◆ GOAL OF THE EXERCISE ◆
Quote exactly, and only, the lines of the material below from the line with "When work is" through the line with "- It works the".

◆ INFORMATION GIVEN ◆
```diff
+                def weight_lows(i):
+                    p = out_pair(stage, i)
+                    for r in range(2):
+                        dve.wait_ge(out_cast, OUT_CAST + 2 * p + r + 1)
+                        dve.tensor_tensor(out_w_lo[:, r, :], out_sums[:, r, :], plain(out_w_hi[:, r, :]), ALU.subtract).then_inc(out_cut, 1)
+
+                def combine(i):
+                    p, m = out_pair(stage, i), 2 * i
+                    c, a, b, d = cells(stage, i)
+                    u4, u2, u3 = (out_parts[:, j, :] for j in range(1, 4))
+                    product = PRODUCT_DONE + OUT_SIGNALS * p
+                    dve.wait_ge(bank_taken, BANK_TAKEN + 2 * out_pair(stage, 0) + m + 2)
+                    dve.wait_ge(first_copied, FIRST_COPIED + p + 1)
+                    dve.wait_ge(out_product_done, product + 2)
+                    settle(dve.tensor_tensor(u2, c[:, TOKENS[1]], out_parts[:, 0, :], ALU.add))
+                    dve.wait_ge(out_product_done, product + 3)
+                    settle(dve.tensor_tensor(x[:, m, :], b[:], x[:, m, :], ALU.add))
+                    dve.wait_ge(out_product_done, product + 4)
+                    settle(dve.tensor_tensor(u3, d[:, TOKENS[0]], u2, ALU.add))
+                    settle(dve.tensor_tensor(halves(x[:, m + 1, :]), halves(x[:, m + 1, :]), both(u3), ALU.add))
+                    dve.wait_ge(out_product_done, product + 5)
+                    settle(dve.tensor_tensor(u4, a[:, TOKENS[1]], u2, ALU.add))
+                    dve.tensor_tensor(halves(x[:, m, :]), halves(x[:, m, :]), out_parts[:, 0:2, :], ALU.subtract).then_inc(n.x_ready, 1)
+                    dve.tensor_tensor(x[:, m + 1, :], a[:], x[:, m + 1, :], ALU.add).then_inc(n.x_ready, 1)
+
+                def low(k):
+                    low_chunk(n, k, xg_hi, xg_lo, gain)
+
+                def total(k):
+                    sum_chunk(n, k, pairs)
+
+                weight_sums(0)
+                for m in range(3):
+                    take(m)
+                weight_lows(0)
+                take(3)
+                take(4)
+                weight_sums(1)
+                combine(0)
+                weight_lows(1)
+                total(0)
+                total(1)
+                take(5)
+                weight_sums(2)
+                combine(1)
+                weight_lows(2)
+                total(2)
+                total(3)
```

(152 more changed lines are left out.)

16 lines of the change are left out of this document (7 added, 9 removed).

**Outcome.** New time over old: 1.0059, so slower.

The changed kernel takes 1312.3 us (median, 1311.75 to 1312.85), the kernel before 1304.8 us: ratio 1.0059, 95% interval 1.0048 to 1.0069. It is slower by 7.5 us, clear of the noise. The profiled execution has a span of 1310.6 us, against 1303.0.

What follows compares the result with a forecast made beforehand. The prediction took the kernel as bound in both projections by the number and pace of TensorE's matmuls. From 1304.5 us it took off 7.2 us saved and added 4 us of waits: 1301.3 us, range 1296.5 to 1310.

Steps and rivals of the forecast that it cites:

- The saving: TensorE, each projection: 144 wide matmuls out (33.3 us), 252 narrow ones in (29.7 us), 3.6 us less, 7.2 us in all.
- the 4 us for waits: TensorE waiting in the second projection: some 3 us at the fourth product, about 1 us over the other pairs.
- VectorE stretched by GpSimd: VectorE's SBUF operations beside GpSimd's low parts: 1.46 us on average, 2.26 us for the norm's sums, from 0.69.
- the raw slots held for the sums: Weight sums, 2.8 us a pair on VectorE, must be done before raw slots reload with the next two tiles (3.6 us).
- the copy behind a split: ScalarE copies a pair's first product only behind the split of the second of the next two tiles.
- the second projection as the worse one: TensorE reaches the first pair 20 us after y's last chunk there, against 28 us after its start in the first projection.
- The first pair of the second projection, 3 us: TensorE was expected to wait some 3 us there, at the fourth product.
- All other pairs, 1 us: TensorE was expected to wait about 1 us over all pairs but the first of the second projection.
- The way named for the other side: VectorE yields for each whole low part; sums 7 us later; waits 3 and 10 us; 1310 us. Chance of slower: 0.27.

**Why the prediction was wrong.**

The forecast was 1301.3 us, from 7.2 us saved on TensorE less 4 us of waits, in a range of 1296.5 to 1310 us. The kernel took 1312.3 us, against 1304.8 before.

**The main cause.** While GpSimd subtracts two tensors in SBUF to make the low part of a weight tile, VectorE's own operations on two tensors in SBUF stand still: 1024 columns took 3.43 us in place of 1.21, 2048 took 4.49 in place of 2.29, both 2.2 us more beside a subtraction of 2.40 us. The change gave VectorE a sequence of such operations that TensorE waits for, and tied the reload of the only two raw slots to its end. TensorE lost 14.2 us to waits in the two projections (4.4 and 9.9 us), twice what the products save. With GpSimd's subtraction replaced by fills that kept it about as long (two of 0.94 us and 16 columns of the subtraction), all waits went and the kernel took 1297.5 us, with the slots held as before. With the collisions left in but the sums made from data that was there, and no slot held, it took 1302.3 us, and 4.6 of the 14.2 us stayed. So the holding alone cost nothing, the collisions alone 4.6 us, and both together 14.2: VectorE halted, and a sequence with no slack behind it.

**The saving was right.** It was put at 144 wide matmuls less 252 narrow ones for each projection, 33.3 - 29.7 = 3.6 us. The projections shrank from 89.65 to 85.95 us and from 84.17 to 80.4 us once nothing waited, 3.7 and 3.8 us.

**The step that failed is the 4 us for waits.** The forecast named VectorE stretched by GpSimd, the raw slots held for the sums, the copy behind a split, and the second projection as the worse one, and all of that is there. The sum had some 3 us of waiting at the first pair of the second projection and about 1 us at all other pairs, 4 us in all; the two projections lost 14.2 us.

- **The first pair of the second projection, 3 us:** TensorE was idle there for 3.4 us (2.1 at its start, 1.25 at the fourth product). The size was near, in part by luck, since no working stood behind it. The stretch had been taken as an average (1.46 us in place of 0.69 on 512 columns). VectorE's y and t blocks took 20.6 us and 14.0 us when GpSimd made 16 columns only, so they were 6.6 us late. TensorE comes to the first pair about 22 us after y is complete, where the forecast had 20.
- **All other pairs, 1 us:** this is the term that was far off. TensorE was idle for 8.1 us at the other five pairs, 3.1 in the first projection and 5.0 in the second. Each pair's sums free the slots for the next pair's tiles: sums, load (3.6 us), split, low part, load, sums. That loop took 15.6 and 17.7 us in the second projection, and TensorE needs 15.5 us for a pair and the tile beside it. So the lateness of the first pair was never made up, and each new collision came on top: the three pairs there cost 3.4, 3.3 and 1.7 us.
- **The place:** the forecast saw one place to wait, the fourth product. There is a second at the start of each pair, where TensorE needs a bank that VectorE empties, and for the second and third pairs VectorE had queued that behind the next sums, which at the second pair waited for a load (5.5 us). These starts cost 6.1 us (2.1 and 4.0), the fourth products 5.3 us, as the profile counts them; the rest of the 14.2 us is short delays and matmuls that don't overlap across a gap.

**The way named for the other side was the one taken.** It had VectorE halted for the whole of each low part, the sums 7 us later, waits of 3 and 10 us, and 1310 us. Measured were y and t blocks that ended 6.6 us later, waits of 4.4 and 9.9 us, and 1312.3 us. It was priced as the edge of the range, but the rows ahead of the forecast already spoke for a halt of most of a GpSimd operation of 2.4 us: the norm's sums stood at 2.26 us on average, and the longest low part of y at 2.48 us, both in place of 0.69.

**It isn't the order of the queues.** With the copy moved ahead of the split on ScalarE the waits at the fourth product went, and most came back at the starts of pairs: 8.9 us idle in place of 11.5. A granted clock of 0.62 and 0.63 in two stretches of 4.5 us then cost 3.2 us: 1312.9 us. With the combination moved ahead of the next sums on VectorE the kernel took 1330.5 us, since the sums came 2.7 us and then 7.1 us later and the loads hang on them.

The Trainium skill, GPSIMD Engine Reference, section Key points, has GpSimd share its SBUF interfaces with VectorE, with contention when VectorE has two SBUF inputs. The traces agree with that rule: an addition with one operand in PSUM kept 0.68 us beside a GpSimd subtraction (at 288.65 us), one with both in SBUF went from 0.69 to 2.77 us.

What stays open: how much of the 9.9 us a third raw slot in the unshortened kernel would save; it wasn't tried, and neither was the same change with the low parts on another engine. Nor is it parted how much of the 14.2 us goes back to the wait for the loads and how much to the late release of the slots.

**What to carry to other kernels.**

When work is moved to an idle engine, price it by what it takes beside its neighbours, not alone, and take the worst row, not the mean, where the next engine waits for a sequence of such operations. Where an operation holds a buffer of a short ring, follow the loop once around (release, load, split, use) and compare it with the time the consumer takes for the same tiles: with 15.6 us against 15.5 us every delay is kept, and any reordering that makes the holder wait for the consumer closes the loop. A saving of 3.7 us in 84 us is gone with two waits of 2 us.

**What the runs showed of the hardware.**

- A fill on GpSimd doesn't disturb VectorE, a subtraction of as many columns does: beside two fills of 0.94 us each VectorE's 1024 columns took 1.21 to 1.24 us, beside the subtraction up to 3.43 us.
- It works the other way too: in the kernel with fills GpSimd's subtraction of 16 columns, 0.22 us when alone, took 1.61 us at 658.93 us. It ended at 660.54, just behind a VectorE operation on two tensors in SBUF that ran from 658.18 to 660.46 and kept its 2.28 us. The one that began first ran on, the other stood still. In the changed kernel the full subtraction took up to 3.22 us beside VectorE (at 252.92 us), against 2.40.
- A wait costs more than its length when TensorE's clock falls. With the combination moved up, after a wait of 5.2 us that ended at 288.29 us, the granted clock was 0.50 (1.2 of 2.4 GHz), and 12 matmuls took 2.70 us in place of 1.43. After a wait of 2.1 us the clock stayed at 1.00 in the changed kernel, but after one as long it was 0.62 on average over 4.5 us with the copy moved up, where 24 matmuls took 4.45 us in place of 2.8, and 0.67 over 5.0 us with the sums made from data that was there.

...

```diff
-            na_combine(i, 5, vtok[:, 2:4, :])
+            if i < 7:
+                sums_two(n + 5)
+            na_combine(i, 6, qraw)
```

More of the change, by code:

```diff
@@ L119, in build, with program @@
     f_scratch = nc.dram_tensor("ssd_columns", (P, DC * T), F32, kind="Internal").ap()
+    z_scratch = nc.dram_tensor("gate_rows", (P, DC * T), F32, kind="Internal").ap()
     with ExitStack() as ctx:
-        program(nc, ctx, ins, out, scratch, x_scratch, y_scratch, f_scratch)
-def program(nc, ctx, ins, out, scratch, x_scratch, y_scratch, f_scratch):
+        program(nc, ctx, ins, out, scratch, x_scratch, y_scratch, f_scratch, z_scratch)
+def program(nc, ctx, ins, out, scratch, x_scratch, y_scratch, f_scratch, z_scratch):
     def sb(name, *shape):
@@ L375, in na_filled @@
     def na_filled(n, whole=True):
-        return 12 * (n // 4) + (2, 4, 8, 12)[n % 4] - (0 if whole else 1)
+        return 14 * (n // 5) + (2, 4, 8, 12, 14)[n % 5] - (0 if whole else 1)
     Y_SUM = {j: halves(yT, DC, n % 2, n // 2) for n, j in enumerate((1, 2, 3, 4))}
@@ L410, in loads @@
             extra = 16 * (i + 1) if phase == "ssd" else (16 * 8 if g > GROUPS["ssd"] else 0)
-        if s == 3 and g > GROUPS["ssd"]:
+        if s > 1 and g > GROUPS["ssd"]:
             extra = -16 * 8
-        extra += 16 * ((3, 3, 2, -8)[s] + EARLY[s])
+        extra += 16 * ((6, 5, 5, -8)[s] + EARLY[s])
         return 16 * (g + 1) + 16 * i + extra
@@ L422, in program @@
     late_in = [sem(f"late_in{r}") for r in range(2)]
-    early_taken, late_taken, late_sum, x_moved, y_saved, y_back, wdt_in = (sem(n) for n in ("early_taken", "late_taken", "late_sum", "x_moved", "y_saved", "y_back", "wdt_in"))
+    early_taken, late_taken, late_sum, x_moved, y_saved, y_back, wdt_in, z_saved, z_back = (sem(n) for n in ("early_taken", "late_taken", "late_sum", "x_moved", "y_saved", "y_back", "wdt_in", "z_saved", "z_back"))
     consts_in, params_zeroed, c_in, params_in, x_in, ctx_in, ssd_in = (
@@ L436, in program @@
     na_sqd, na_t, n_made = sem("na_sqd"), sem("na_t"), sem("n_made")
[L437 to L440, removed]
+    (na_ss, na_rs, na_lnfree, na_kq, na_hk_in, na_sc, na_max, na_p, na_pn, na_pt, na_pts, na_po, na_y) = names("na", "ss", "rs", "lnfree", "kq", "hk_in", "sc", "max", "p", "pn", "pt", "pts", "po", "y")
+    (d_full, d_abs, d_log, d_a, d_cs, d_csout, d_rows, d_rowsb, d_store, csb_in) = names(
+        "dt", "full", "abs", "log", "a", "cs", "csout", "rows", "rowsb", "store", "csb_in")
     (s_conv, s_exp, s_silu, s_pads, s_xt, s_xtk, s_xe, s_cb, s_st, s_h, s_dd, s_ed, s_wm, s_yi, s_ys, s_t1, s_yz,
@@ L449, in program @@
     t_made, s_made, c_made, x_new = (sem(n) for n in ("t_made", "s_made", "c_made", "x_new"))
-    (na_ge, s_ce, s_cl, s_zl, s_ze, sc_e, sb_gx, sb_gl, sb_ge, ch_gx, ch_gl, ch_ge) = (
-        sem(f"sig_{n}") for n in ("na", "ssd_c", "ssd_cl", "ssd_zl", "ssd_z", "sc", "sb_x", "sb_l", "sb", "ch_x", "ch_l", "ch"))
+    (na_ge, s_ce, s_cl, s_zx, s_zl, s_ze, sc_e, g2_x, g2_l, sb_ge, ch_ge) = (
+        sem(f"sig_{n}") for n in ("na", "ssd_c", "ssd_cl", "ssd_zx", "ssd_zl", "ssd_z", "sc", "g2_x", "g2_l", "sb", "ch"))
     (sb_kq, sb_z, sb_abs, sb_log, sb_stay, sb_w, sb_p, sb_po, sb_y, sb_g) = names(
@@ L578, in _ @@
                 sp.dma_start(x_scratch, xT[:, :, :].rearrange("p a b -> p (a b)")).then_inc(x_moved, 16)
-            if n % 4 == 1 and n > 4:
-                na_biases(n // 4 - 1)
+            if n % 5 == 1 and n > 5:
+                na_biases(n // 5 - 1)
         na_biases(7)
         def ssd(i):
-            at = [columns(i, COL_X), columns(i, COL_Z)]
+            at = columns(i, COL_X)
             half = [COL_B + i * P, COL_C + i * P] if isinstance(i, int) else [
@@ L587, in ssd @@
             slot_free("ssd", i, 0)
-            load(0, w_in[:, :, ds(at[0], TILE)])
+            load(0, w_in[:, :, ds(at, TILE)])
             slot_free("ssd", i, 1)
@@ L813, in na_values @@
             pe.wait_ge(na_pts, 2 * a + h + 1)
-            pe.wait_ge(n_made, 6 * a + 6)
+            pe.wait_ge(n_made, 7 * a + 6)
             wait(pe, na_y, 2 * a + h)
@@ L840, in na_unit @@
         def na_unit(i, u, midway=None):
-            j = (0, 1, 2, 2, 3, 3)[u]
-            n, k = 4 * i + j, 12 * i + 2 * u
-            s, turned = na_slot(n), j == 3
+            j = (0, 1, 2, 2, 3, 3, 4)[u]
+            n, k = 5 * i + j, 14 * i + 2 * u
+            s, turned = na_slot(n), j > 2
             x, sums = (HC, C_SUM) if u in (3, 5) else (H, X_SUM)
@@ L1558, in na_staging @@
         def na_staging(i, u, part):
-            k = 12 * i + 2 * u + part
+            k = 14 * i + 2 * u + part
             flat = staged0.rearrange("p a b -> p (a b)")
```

◆ SOLUTION TO THE PROBLEM ◆
When work is moved to an idle engine, price it by what it takes beside its neighbours, not alone, and take the worst row, not the mean, where the next engine waits for a sequence of such operations. Where an operation holds a buffer of a short ring, follow the loop once around (release, load, split, use) and compare it with the time the consumer takes for the same tiles: with 15.6 us against 15.5 us every delay is kept, and any reordering that makes the holder wait for the consumer closes the loop. A saving of 3.7 us in 84 us is gone with two waits of 2 us.

**What the runs showed of the hardware.**

- A fill on GpSimd doesn't disturb VectorE, a subtraction of as many columns does: beside two fills of 0.94 us each VectorE's 1024 columns took 1.21 to 1.24 us, beside the subtraction up to 3.43 us.
- It works the other way too: in the kernel with fills GpSimd's subtraction of 16 columns, 0.22 us when alone, took 1.61 us at 658.93 us. It ended at 660.54, just behind a VectorE operation on two tensors in SBUF that ran from 658.18 to 660.46 and kept its 2.28 us. The one that began first ran on, the other stood still. In the changed kernel the full subtraction took up to 3.22 us beside VectorE (at 252.92 us), against 2.40.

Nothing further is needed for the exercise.